Produce as output only the lines below starting at the line with "8. Is bank 7" and continuing through the line with "10. Which orderings", each one exactly as written.

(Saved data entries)

+ + + + + + +

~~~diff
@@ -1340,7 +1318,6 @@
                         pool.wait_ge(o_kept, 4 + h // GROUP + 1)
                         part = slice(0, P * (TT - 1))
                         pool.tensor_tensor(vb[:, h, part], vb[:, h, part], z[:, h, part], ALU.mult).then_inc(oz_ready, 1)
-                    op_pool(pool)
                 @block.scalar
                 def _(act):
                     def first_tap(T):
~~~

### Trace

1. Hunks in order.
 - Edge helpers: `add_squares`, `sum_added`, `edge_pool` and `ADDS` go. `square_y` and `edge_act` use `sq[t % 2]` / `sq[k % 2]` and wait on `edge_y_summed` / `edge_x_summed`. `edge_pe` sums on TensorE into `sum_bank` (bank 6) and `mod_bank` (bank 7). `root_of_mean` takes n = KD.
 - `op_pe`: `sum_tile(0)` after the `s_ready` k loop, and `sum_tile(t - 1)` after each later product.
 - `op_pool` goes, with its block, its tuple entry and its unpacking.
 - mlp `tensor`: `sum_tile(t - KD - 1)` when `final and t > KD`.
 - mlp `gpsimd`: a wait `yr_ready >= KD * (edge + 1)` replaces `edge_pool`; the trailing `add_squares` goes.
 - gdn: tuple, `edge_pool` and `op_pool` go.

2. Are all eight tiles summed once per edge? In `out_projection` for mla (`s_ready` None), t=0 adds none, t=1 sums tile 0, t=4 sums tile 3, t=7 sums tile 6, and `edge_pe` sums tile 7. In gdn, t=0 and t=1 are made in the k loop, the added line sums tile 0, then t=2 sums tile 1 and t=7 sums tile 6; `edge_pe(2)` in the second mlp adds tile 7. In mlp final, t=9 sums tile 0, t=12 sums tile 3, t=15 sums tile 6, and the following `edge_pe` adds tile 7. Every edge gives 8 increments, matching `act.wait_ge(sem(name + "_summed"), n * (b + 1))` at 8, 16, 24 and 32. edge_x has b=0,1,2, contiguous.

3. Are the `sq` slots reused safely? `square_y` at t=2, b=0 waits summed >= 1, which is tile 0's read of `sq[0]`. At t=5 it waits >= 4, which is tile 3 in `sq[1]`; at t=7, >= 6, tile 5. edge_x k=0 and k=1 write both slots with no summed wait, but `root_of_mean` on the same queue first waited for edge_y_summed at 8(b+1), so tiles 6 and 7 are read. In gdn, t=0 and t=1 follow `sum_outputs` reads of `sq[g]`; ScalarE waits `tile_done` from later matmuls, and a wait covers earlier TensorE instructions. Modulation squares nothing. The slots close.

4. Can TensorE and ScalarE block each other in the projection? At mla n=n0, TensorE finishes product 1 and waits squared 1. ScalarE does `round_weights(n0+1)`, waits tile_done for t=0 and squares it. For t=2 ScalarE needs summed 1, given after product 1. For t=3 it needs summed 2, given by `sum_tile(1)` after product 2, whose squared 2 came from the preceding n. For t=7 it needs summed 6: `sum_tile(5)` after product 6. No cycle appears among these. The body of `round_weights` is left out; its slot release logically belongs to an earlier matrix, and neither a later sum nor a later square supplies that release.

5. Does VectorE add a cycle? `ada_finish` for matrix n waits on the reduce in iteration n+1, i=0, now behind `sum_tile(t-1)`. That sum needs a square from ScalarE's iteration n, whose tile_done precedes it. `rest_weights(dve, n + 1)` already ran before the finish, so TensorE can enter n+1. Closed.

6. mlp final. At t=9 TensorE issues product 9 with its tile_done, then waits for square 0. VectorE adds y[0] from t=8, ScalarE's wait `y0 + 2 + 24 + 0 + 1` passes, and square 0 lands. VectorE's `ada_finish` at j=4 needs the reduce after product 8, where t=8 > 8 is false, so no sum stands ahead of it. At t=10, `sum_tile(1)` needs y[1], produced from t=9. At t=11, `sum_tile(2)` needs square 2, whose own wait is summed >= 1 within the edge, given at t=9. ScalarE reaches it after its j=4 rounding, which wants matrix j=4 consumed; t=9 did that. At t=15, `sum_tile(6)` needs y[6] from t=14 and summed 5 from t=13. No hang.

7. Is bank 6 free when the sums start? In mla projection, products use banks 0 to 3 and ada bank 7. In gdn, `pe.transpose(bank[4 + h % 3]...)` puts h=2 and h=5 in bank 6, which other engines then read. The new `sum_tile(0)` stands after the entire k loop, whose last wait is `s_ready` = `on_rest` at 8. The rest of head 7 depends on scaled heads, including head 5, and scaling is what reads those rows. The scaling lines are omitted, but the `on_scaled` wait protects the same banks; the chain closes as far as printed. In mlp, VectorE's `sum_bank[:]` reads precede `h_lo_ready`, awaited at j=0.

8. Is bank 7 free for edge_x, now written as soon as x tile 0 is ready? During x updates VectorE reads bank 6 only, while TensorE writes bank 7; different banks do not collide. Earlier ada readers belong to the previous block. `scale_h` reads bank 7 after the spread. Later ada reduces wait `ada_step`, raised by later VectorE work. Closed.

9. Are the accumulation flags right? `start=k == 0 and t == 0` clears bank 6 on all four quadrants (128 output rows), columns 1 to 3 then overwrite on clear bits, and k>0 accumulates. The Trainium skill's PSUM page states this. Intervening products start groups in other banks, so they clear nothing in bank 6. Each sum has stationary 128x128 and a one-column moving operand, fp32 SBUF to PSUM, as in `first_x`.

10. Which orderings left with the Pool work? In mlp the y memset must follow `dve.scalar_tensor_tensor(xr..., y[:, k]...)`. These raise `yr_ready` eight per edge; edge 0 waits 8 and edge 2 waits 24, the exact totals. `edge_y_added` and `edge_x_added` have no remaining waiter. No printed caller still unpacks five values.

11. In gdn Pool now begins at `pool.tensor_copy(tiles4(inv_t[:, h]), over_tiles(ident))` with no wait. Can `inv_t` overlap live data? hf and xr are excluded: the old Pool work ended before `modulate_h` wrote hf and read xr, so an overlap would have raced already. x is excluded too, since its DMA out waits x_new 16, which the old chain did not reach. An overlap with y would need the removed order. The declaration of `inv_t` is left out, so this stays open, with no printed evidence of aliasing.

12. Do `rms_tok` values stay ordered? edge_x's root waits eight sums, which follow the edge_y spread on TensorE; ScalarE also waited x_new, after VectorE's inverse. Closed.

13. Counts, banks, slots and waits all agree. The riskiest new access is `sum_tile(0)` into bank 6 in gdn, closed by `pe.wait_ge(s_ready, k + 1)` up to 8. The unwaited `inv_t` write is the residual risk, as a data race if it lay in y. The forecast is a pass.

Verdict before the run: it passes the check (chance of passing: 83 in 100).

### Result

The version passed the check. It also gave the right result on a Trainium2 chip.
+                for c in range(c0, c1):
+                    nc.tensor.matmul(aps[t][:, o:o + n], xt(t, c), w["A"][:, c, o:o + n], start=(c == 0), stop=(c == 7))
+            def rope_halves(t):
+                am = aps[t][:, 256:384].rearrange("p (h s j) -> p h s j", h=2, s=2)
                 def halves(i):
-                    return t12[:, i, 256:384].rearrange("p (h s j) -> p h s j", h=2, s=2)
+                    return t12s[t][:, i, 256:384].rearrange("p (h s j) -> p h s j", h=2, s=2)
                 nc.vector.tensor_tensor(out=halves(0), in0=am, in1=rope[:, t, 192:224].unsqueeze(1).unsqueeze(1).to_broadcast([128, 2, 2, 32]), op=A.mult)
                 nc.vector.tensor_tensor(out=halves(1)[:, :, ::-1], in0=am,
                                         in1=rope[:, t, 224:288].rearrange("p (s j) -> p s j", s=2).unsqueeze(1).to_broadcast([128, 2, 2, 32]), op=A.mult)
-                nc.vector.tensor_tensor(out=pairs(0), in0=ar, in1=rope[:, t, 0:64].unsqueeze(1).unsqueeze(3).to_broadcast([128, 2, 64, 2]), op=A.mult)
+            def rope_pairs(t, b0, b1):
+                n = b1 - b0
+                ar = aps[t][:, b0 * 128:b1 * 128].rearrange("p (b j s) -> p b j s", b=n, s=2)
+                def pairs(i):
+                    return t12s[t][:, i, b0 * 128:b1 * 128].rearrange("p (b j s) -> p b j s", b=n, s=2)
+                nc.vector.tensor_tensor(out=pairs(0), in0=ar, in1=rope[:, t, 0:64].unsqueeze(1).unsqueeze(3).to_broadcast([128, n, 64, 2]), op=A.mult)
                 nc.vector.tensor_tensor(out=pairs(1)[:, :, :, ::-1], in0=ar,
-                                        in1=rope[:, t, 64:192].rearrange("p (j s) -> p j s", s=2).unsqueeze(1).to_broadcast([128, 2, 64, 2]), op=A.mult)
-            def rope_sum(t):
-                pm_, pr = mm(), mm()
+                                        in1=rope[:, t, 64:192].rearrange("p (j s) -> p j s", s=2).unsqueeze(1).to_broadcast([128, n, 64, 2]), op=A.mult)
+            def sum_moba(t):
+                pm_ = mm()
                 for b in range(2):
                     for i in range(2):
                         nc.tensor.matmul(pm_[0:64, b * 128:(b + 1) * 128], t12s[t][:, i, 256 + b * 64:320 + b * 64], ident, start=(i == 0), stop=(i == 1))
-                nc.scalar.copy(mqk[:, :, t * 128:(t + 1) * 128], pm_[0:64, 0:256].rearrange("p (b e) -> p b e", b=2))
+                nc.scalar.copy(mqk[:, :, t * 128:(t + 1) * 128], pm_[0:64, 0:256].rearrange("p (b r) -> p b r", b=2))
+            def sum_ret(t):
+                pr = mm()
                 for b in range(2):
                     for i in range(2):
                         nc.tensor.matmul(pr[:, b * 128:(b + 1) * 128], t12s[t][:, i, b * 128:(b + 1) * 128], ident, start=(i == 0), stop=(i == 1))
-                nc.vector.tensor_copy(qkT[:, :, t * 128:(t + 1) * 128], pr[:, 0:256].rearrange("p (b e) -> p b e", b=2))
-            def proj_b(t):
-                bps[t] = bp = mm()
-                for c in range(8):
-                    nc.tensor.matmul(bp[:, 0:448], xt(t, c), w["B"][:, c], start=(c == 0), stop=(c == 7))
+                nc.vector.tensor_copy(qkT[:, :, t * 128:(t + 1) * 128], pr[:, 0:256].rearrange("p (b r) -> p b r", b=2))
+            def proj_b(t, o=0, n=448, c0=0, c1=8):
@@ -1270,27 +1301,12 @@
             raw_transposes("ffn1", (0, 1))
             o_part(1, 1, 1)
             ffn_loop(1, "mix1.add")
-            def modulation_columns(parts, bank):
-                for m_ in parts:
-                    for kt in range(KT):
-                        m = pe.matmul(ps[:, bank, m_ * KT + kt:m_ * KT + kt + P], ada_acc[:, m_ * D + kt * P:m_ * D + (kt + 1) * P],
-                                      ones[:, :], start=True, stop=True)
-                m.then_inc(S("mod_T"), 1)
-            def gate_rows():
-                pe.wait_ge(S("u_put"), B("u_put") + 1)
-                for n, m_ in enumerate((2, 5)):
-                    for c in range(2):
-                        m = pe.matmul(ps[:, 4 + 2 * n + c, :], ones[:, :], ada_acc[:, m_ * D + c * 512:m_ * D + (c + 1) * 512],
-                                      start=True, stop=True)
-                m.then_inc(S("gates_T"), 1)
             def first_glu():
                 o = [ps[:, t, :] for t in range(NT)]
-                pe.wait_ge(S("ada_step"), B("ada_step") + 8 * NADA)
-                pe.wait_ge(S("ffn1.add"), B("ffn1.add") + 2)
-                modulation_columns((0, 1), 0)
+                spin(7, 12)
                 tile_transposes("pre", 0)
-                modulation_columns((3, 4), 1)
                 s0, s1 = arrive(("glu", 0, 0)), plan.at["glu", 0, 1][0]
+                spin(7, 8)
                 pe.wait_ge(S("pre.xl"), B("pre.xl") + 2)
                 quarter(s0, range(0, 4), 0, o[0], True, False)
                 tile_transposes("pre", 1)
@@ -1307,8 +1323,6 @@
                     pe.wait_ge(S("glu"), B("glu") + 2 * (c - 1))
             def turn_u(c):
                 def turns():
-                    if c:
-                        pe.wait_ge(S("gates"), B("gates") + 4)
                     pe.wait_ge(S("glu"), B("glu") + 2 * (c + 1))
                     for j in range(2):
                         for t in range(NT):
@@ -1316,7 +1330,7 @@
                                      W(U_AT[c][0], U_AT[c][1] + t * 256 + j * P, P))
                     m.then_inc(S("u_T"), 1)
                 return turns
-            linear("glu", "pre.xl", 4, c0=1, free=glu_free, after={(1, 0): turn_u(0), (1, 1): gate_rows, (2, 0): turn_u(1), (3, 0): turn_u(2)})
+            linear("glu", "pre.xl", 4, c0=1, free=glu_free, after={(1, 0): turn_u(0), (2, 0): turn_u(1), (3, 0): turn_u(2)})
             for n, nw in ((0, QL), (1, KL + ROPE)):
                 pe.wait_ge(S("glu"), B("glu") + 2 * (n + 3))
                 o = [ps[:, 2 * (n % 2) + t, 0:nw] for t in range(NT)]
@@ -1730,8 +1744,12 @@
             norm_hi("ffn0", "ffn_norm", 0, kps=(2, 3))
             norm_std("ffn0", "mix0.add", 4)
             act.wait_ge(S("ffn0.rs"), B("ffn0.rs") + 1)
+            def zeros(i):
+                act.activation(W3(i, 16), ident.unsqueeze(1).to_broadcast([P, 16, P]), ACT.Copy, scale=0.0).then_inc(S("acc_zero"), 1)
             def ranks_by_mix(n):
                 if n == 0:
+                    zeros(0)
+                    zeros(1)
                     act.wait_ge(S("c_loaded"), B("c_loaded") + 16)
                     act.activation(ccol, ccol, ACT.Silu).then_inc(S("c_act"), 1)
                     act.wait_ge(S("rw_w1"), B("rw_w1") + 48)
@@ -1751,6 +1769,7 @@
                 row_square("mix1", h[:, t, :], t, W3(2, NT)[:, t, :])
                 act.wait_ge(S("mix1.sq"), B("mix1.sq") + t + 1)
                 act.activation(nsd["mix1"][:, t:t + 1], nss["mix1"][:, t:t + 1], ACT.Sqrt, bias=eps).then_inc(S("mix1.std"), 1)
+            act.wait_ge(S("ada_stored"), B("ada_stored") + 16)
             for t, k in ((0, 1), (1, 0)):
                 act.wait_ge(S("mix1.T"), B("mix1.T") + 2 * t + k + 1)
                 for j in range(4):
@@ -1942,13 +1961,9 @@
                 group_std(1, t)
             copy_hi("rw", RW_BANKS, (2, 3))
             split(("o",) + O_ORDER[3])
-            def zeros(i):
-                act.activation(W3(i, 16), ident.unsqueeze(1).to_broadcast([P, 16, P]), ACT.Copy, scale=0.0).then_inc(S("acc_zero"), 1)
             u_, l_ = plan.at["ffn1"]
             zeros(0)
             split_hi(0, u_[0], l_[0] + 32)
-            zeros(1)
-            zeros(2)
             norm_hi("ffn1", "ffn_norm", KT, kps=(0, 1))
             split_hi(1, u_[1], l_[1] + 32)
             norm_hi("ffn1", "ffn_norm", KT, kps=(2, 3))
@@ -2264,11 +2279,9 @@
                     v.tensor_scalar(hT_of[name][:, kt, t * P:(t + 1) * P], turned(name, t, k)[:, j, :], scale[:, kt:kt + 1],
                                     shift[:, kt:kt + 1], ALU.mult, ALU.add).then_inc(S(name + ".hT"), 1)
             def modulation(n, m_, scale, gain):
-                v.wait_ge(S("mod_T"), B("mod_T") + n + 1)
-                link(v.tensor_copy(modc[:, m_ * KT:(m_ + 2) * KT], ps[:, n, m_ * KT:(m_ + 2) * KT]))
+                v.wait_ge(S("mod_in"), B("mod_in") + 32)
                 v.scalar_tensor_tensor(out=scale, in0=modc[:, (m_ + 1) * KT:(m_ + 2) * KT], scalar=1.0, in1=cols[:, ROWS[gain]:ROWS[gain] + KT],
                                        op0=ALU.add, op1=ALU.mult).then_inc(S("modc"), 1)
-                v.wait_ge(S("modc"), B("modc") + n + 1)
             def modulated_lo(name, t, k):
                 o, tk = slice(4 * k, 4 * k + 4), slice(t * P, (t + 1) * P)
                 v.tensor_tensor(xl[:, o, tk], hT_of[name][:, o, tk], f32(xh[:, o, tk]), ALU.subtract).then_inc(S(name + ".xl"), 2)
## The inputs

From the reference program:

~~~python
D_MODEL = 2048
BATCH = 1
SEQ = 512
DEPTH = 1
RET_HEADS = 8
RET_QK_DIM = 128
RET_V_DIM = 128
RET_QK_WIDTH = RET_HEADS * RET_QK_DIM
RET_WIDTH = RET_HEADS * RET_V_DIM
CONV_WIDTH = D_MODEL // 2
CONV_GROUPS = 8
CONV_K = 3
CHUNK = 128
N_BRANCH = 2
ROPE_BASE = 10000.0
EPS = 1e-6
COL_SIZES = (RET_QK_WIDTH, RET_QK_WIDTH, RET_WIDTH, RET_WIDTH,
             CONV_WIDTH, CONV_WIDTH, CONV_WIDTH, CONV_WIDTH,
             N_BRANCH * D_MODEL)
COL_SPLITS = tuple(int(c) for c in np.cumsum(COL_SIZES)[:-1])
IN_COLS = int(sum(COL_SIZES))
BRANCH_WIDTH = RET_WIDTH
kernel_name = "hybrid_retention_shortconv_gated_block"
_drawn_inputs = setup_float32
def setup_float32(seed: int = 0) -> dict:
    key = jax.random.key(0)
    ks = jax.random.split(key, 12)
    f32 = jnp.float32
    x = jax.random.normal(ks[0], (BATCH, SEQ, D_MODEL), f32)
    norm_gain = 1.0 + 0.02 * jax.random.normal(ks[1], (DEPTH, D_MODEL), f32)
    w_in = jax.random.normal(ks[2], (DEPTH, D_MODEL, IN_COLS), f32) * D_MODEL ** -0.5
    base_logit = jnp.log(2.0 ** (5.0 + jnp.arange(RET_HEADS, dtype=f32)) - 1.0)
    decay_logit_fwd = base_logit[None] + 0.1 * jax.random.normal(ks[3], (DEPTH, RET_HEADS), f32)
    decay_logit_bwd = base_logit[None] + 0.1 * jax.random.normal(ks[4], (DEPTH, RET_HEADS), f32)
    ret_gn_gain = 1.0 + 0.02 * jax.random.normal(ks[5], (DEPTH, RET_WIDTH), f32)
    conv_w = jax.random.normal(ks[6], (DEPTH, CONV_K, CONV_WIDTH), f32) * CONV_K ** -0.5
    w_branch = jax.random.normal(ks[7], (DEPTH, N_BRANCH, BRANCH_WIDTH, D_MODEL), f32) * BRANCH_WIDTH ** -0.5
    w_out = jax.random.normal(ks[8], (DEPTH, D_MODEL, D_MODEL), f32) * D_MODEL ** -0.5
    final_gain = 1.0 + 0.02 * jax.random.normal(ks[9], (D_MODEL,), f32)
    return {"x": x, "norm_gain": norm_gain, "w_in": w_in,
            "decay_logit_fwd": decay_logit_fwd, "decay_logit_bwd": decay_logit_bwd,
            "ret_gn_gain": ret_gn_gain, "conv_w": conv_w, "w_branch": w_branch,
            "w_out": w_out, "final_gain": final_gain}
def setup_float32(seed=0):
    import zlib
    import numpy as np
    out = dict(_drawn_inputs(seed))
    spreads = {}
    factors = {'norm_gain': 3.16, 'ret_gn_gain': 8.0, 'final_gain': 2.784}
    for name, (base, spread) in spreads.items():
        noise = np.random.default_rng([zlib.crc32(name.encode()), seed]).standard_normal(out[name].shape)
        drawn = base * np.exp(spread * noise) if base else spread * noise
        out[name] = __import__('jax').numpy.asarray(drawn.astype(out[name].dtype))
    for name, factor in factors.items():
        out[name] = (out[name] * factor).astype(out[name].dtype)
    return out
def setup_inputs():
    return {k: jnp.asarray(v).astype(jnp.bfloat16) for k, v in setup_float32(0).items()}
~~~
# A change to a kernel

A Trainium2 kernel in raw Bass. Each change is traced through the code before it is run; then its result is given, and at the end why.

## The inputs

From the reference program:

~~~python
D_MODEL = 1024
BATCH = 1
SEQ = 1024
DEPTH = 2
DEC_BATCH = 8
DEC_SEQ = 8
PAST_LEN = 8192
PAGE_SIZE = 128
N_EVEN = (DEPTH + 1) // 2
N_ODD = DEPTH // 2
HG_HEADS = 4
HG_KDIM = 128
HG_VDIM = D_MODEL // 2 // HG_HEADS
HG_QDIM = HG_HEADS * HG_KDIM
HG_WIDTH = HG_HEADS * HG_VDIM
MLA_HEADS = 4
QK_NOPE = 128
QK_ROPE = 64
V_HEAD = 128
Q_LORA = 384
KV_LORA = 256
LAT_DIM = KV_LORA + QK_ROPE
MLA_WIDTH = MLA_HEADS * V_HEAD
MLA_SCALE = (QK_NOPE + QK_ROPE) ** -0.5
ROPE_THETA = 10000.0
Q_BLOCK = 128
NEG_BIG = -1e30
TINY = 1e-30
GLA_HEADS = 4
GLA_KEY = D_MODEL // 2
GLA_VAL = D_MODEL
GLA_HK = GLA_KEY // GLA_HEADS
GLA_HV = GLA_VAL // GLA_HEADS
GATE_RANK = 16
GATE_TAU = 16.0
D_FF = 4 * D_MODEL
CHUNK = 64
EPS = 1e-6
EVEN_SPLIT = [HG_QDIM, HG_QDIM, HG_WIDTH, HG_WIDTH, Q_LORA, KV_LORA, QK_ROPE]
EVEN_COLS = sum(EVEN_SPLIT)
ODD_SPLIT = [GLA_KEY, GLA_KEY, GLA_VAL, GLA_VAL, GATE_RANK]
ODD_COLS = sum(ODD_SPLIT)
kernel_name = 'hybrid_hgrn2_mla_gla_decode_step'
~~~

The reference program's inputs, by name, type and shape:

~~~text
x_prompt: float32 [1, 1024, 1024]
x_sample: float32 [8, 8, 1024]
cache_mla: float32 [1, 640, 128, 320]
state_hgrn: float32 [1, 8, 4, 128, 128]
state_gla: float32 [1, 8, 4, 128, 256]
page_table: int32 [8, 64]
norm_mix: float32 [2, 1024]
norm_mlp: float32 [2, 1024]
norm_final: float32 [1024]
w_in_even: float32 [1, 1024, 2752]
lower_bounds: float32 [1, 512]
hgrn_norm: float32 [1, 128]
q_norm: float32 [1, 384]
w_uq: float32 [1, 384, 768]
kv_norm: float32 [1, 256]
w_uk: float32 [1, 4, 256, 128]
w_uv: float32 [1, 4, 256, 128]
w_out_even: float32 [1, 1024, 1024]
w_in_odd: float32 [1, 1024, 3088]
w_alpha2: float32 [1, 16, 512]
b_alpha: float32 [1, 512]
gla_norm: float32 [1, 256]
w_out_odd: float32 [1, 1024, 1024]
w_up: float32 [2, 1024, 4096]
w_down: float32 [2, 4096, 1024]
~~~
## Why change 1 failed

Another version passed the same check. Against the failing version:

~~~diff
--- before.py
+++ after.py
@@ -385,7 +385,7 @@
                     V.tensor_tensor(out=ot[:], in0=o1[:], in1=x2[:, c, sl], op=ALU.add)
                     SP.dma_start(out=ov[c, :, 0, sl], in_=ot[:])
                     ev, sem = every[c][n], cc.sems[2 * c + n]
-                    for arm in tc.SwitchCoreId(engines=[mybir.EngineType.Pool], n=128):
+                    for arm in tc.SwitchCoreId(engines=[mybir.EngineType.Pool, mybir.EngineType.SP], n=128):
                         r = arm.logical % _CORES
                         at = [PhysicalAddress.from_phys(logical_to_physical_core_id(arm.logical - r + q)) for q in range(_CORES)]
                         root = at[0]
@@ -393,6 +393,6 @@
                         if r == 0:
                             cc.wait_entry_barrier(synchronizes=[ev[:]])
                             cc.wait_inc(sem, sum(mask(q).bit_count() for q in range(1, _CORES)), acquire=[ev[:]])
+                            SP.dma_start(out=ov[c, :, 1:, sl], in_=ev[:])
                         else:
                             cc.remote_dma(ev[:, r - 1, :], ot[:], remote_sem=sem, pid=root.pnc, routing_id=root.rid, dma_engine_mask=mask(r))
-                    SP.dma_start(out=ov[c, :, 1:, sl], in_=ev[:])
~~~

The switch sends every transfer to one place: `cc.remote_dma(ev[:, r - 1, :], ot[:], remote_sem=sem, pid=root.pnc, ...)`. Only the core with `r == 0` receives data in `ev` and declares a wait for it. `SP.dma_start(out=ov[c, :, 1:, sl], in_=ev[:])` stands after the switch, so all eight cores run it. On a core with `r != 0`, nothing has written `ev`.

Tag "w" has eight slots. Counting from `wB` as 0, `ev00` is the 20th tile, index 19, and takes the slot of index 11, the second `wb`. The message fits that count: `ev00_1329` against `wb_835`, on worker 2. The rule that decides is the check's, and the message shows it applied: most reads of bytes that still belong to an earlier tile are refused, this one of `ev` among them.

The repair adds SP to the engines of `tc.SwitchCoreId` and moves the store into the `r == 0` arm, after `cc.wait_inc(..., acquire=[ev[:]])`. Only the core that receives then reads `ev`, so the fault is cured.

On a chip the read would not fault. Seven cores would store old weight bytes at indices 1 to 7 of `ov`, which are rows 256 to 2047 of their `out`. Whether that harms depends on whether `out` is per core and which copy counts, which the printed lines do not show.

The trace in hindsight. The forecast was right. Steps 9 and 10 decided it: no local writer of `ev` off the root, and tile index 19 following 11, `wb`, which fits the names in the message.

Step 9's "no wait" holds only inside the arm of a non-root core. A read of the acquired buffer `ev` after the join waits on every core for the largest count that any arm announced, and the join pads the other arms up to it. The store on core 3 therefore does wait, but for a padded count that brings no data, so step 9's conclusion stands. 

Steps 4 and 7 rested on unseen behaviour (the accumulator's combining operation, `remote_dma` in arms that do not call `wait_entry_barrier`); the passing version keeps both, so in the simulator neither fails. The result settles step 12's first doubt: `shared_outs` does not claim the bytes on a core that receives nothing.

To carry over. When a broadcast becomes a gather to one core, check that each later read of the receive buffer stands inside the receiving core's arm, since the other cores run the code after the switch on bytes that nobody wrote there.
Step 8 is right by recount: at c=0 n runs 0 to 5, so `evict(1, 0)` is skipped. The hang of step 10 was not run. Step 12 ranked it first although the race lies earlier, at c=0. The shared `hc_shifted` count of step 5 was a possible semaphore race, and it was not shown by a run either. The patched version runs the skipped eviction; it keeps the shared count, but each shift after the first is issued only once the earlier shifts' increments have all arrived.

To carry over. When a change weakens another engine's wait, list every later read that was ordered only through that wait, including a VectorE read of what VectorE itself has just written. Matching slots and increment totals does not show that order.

+ + + + + + +

■ RESPONSE ■
8. Is bank 7 free for edge_x, now written as soon as x tile 0 is ready? During x updates VectorE reads bank 6 only, while TensorE writes bank 7; different banks do not collide. Earlier ada readers belong to the previous block. `scale_h` reads bank 7 after the spread. Later ada reduces wait `ada_step`, raised by later VectorE work. Closed.

9. Are the accumulation flags right? `start=k == 0 and t == 0` clears bank 6 on all four quadrants (128 output rows), columns 1 to 3 then overwrite on clear bits, and k>0 accumulates. The Trainium skill's PSUM page states this. Intervening products start groups in other banks, so they clear nothing in bank 6. Each sum has stationary 128x128 and a one-column moving operand, fp32 SBUF to PSUM, as in `first_x`.

10. Which orderings left with the Pool work? In mlp the y memset must follow `dve.scalar_tensor_tensor(xr..., y[:, k]...)`. These raise `yr_ready` eight per edge; edge 0 waits 8 and edge 2 waits 24, the exact totals. `edge_y_added` and `edge_x_added` have no remaining waiter. No printed caller still unpacks five values.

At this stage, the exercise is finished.